Start of Task input
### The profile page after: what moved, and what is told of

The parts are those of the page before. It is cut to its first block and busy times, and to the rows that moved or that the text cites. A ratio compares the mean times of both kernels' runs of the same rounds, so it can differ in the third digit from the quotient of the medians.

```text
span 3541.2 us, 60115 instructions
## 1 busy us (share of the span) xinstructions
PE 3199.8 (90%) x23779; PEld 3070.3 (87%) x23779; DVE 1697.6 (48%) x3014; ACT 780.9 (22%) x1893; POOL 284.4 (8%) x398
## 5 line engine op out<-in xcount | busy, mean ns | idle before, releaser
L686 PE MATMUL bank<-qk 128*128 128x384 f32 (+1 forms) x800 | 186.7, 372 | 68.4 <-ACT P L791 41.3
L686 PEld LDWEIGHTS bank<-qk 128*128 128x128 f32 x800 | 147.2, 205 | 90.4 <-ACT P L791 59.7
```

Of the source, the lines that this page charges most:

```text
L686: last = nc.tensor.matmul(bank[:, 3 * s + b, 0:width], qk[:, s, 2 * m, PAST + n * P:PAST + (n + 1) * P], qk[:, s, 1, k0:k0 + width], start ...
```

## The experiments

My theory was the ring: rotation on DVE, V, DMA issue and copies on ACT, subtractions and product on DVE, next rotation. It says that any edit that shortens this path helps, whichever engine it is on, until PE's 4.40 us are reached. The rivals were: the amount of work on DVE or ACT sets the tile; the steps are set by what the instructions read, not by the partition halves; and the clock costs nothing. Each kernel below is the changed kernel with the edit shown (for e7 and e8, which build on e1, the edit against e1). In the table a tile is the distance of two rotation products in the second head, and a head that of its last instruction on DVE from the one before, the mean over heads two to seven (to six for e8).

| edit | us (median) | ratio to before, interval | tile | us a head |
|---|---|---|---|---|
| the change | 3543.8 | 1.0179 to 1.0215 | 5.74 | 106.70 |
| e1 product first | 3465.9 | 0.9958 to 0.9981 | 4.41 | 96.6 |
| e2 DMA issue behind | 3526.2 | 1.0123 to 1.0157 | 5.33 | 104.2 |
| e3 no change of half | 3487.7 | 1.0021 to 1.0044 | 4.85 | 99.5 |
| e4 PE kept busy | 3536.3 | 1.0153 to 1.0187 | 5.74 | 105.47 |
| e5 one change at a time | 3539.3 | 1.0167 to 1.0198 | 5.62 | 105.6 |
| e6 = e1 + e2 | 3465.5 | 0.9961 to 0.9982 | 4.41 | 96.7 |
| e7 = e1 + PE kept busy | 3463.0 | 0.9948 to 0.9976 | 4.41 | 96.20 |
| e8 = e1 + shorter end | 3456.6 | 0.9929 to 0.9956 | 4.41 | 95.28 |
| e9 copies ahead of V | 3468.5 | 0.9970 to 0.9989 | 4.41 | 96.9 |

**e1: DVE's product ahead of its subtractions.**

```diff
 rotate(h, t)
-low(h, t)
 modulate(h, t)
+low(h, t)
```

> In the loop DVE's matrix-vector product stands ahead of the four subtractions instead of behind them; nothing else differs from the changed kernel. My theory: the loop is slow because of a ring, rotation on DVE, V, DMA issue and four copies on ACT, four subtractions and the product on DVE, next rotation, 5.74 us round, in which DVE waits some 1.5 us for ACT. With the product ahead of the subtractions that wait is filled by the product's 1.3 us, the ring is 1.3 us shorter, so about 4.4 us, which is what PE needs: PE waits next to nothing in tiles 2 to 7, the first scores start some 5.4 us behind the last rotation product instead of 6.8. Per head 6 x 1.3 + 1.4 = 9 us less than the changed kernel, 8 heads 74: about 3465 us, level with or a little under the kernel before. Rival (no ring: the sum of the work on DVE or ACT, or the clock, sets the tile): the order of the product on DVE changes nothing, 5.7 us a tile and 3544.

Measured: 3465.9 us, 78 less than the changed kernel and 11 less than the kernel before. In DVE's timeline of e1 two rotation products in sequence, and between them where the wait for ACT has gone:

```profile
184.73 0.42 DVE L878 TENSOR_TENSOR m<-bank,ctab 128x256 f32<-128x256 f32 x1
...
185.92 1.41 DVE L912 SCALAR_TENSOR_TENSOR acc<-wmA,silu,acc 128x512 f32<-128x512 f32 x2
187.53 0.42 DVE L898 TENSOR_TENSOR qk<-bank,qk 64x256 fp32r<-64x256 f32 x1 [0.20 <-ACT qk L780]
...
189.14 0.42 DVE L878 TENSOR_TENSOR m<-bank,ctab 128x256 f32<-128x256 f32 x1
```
End of Task input
[What needs to be done] Retype the whole listing above exactly as it appears.

[Final answer]
### The profile page after: what moved, and what is told of

The parts are those of the page before. It is cut to its first block and busy times, and to the rows that moved or that the text cites. A ratio compares the mean times of both kernels' runs of the same rounds, so it can differ in the third digit from the quotient of the medians.

```text
span 3541.2 us, 60115 instructions
## 1 busy us (share of the span) xinstructions
PE 3199.8 (90%) x23779; PEld 3070.3 (87%) x23779; DVE 1697.6 (48%) x3014; ACT 780.9 (22%) x1893; POOL 284.4 (8%) x398
## 5 line engine op out<-in xcount | busy, mean ns | idle before, releaser
L686 PE MATMUL bank<-qk 128*128 128x384 f32 (+1 forms) x800 | 186.7, 372 | 68.4 <-ACT P L791 41.3
L686 PEld LDWEIGHTS bank<-qk 128*128 128x128 f32 x800 | 147.2, 205 | 90.4 <-ACT P L791 59.7
```

Of the source, the lines that this page charges most:

```text
L686: last = nc.tensor.matmul(bank[:, 3 * s + b, 0:width], qk[:, s, 2 * m, PAST + n * P:PAST + (n + 1) * P], qk[:, s, 1, k0:k0 + width], start ...
```

## The experiments

My theory was the ring: rotation on DVE, V, DMA issue and copies on ACT, subtractions and product on DVE, next rotation. It says that any edit that shortens this path helps, whichever engine it is on, until PE's 4.40 us are reached. The rivals were: the amount of work on DVE or ACT sets the tile; the steps are set by what the instructions read, not by the partition halves; and the clock costs nothing. Each kernel below is the changed kernel with the edit shown (for e7 and e8, which build on e1, the edit against e1). In the table a tile is the distance of two rotation products in the second head, and a head that of its last instruction on DVE from the one before, the mean over heads two to seven (to six for e8).

| edit | us (median) | ratio to before, interval | tile | us a head |
|---|---|---|---|---|
| the change | 3543.8 | 1.0179 to 1.0215 | 5.74 | 106.70 |
| e1 product first | 3465.9 | 0.9958 to 0.9981 | 4.41 | 96.6 |
| e2 DMA issue behind | 3526.2 | 1.0123 to 1.0157 | 5.33 | 104.2 |
| e3 no change of half | 3487.7 | 1.0021 to 1.0044 | 4.85 | 99.5 |
| e4 PE kept busy | 3536.3 | 1.0153 to 1.0187 | 5.74 | 105.47 |
| e5 one change at a time | 3539.3 | 1.0167 to 1.0198 | 5.62 | 105.6 |
| e6 = e1 + e2 | 3465.5 | 0.9961 to 0.9982 | 4.41 | 96.7 |
| e7 = e1 + PE kept busy | 3463.0 | 0.9948 to 0.9976 | 4.41 | 96.20 |
| e8 = e1 + shorter end | 3456.6 | 0.9929 to 0.9956 | 4.41 | 95.28 |
| e9 copies ahead of V | 3468.5 | 0.9970 to 0.9989 | 4.41 | 96.9 |

**e1: DVE's product ahead of its subtractions.**

```diff
 rotate(h, t)
-low(h, t)
 modulate(h, t)
+low(h, t)
```

> In the loop DVE's matrix-vector product stands ahead of the four subtractions instead of behind them; nothing else differs from the changed kernel. My theory: the loop is slow because of a ring, rotation on DVE, V, DMA issue and four copies on ACT, four subtractions and the product on DVE, next rotation, 5.74 us round, in which DVE waits some 1.5 us for ACT. With the product ahead of the subtractions that wait is filled by the product's 1.3 us, the ring is 1.3 us shorter, so about 4.4 us, which is what PE needs: PE waits next to nothing in tiles 2 to 7, the first scores start some 5.4 us behind the last rotation product instead of 6.8. Per head 6 x 1.3 + 1.4 = 9 us less than the changed kernel, 8 heads 74: about 3465 us, level with or a little under the kernel before. Rival (no ring: the sum of the work on DVE or ACT, or the clock, sets the tile): the order of the product on DVE changes nothing, 5.7 us a tile and 3544.

Measured: 3465.9 us, 78 less than the changed kernel and 11 less than the kernel before. In DVE's timeline of e1 two rotation products in sequence, and between them where the wait for ACT has gone:

```profile
184.73 0.42 DVE L878 TENSOR_TENSOR m<-bank,ctab 128x256 f32<-128x256 f32 x1
...
185.92 1.41 DVE L912 SCALAR_TENSOR_TENSOR acc<-wmA,silu,acc 128x512 f32<-128x512 f32 x2
187.53 0.42 DVE L898 TENSOR_TENSOR qk<-bank,qk 64x256 fp32r<-64x256 f32 x1 [0.20 <-ACT qk L780]
...
189.14 0.42 DVE L878 TENSOR_TENSOR m<-bank,ctab 128x256 f32<-128x256 f32 x1
```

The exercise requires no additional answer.